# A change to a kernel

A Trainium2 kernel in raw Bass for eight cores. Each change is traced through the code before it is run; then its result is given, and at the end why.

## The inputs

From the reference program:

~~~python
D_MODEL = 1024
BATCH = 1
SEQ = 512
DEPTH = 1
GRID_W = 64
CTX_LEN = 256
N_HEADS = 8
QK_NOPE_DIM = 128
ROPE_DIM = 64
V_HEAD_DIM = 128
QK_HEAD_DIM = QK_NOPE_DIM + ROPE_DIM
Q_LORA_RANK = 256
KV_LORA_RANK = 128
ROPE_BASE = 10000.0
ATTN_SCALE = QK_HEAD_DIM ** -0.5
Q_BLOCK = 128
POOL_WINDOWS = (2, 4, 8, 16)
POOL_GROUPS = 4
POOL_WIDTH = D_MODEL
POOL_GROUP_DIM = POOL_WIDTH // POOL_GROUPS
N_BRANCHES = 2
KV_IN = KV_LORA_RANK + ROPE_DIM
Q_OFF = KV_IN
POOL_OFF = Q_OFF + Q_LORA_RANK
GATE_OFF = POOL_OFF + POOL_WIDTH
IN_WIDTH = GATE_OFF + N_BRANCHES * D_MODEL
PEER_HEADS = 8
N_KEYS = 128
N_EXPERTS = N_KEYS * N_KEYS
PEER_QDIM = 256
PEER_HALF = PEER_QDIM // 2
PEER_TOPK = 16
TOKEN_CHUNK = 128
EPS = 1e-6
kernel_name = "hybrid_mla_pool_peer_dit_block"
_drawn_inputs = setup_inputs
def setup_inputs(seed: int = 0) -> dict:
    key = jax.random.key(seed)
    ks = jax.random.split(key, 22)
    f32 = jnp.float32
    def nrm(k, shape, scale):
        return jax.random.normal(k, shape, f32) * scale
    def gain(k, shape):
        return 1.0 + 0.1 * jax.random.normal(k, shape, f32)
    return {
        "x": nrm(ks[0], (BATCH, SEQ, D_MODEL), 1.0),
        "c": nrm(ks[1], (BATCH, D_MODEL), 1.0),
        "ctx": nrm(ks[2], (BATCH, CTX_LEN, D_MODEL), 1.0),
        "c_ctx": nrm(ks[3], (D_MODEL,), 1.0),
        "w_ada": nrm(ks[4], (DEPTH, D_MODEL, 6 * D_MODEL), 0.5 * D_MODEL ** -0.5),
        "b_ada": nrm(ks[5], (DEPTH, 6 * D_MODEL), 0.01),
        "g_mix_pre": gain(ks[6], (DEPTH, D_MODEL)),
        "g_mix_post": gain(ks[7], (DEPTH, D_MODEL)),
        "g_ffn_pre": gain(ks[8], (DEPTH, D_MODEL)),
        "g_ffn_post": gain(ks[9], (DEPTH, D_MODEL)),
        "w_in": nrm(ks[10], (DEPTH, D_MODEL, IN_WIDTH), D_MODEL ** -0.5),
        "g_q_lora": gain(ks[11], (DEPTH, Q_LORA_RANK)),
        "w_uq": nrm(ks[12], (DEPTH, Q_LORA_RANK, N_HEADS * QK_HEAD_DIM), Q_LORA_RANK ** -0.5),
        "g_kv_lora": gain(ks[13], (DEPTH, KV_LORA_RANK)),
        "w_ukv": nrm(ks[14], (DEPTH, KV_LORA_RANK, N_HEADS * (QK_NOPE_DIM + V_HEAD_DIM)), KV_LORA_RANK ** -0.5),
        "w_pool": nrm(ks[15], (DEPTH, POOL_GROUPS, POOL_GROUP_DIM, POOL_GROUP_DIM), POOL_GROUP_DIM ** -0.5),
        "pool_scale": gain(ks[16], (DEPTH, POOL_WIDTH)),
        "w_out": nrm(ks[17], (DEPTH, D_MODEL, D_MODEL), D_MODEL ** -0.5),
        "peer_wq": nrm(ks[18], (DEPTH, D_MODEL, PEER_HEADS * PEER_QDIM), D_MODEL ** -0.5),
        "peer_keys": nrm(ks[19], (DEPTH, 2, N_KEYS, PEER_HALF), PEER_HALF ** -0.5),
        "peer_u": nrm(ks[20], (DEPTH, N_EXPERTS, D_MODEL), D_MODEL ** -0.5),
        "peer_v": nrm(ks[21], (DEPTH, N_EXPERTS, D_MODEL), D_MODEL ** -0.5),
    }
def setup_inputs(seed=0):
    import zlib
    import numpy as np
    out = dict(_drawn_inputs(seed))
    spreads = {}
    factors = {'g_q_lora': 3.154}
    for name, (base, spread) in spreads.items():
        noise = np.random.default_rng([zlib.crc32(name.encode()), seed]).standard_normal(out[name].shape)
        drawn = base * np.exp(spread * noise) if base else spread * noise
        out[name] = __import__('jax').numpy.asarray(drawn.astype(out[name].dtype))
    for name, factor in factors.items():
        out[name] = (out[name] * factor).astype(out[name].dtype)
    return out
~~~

**Exercise directions**:
Each line from the material above that mentions the word "change" needs to be copied.

**Output**:
# A change to a kernel
A Trainium2 kernel in raw Bass for eight cores. Each change is traced through the code before it is run; then its result is given, and at the end why.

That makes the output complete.